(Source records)
------------
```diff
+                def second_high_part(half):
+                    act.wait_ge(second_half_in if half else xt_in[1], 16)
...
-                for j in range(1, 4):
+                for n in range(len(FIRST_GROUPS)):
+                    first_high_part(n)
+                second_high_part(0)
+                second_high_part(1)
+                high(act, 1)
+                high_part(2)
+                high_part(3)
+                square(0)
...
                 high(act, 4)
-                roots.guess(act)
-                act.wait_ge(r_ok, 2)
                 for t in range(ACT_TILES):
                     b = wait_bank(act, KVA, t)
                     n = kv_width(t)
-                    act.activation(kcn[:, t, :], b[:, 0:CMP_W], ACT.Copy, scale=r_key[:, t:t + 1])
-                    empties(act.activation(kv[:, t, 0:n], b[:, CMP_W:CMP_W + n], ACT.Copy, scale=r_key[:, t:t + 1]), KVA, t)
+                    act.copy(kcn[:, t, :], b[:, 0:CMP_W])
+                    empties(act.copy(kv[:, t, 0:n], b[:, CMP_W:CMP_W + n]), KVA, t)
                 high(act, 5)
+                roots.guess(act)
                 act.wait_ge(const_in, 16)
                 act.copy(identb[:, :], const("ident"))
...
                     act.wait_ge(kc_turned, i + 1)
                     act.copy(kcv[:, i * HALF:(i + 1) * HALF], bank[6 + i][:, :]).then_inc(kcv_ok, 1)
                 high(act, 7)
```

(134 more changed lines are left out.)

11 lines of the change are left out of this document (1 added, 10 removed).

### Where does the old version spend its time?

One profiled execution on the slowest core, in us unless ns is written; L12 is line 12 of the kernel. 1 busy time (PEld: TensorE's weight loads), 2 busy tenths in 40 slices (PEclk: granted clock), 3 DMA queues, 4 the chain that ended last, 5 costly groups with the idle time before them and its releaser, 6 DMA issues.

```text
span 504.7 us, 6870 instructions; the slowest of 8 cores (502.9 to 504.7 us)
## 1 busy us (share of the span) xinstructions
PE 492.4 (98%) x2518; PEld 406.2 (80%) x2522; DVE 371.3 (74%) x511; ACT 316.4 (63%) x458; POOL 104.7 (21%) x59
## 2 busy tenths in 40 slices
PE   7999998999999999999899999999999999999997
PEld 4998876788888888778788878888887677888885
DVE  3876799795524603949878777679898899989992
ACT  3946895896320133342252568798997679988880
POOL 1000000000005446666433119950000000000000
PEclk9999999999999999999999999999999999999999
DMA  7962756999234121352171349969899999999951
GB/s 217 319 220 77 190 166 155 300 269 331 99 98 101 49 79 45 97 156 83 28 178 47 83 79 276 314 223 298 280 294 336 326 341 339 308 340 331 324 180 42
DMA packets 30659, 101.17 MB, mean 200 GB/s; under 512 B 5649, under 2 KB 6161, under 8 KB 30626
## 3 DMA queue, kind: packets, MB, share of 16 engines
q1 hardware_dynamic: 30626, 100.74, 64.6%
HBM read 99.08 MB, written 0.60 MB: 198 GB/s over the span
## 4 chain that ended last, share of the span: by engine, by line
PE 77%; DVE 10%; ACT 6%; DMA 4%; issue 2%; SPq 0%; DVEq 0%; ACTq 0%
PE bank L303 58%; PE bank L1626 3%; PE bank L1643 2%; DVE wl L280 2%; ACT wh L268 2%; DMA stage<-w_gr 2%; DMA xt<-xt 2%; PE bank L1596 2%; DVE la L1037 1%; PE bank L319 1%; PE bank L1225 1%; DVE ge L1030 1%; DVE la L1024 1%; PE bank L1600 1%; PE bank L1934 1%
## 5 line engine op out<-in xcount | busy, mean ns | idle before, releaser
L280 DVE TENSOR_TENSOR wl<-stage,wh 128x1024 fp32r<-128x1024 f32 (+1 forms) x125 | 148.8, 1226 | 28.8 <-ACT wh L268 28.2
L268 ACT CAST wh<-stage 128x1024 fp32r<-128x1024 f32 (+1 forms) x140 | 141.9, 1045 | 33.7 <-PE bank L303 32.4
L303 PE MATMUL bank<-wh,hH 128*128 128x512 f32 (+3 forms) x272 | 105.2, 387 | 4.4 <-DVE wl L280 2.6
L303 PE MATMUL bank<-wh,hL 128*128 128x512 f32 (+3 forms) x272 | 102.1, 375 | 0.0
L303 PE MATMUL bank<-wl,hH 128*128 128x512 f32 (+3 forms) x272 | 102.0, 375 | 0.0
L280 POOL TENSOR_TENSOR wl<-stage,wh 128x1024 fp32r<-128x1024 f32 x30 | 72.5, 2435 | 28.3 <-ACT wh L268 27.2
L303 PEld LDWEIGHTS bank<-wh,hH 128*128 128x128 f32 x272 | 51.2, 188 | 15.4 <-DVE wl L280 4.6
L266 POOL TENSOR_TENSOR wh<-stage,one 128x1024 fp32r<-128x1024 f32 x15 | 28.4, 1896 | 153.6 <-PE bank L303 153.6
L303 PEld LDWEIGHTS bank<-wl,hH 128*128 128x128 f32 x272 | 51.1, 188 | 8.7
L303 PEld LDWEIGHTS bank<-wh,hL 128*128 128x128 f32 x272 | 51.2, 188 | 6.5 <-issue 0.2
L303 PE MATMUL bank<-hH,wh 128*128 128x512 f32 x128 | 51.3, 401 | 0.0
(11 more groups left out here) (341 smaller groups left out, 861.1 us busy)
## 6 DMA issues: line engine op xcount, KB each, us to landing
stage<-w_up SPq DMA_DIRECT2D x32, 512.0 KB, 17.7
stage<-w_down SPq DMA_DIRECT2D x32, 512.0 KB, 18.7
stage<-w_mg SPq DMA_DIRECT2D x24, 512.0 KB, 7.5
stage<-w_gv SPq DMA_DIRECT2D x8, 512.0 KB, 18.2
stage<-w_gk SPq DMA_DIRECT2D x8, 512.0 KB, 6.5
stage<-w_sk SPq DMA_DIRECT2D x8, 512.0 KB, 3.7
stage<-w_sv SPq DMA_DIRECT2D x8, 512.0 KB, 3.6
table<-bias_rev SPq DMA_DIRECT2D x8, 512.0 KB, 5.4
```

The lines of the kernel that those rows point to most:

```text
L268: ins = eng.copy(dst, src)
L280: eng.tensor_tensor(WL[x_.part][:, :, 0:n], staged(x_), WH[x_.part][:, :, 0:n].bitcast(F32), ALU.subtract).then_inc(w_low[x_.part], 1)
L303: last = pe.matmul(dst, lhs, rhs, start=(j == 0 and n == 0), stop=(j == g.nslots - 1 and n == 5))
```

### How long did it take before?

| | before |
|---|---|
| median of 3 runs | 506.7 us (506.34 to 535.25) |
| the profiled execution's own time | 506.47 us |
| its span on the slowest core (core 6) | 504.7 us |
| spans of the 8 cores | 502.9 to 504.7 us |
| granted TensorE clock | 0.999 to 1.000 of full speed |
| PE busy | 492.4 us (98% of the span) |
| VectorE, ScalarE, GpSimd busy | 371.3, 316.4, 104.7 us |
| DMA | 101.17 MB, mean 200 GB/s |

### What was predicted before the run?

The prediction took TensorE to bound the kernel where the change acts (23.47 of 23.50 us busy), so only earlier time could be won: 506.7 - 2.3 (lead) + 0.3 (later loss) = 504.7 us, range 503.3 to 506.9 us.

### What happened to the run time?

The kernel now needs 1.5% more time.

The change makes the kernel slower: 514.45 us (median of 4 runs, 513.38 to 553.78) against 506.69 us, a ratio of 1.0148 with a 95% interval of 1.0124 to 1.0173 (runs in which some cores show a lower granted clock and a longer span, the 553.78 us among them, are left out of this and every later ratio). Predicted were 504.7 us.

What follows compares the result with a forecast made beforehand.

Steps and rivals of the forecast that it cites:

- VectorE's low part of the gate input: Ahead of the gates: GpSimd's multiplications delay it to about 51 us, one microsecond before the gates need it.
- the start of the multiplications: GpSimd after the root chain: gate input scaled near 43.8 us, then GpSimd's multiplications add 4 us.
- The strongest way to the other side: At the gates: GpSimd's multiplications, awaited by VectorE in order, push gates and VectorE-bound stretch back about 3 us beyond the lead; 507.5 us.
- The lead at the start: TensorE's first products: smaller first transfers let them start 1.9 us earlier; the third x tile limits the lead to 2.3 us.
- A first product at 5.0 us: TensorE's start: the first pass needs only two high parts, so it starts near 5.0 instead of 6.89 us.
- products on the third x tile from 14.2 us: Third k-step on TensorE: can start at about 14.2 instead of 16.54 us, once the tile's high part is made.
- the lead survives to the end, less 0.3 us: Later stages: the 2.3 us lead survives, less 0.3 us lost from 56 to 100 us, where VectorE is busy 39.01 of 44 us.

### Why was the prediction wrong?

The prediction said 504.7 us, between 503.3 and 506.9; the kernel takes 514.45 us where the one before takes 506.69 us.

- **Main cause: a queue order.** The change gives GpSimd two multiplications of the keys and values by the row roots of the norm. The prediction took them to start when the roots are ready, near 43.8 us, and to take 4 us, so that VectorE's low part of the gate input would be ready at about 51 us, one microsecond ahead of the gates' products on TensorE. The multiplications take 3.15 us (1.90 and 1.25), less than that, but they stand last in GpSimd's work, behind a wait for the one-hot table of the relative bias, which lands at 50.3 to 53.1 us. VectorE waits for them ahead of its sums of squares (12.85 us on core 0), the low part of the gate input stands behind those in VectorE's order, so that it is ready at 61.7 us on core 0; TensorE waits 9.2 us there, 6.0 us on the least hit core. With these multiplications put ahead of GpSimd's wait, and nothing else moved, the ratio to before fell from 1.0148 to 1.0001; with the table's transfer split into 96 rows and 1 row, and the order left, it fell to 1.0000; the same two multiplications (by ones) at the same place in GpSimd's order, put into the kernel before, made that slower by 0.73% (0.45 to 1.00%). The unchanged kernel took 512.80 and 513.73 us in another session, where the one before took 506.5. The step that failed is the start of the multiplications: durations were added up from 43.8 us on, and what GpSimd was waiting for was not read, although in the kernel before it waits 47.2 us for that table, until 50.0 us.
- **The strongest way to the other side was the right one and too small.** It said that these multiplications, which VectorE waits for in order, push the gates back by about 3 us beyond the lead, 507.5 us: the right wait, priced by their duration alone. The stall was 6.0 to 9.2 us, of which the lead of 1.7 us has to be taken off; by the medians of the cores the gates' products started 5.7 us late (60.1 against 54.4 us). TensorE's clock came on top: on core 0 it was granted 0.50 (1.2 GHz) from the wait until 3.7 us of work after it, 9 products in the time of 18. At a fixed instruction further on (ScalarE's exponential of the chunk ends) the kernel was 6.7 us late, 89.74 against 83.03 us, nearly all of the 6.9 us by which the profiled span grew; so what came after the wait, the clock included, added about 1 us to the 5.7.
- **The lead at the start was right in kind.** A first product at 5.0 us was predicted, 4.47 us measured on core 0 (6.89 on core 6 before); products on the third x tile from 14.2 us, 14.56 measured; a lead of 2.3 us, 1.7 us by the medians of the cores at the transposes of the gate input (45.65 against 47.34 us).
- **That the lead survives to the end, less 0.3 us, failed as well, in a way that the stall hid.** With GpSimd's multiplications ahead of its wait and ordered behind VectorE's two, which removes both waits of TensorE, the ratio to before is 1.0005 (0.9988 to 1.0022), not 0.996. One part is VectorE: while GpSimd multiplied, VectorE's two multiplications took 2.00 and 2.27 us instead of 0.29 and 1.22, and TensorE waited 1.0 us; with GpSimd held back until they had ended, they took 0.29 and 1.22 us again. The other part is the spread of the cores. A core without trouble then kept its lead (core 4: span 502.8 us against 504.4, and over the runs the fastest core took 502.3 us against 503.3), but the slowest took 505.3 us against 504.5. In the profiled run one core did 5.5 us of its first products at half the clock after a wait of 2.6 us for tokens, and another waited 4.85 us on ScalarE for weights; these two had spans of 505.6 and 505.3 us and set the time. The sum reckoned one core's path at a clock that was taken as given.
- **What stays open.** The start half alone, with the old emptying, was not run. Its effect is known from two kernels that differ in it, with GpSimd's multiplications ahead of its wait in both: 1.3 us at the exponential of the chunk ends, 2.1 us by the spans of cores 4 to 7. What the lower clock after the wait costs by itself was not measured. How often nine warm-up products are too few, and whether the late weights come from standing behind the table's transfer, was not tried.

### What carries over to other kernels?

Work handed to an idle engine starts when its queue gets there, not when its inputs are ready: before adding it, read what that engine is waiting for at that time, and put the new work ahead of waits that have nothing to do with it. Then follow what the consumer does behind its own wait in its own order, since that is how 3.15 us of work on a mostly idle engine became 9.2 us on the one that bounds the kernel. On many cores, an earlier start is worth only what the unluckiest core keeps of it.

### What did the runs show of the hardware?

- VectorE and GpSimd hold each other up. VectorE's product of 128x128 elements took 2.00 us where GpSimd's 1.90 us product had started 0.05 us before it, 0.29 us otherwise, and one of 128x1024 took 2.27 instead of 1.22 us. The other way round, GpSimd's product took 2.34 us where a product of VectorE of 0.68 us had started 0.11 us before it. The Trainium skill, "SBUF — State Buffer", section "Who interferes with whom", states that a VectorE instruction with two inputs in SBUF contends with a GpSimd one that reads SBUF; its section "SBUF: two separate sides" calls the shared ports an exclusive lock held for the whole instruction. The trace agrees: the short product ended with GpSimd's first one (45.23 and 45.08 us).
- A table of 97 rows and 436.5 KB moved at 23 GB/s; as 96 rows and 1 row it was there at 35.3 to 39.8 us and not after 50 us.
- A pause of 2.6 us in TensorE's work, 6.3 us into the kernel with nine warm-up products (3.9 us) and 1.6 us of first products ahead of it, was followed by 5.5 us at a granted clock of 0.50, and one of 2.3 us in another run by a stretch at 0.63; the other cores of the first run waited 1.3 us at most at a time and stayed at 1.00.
------------
--- PROMPT ---
Within the data above, pick out all lines holding the word "POOL".

--- TASK ANSWER ---
PE 492.4 (98%) x2518; PEld 406.2 (80%) x2522; DVE 371.3 (74%) x511; ACT 316.4 (63%) x458; POOL 104.7 (21%) x59
POOL 1000000000005446666433119950000000000000
L280 POOL TENSOR_TENSOR wl<-stage,wh 128x1024 fp32r<-128x1024 f32 x30 | 72.5, 2435 | 28.3 <-ACT wh L268 27.2
L266 POOL TENSOR_TENSOR wh<-stage,one 128x1024 fp32r<-128x1024 f32 x15 | 28.4, 1896 | 153.6 <-PE bank L303 153.6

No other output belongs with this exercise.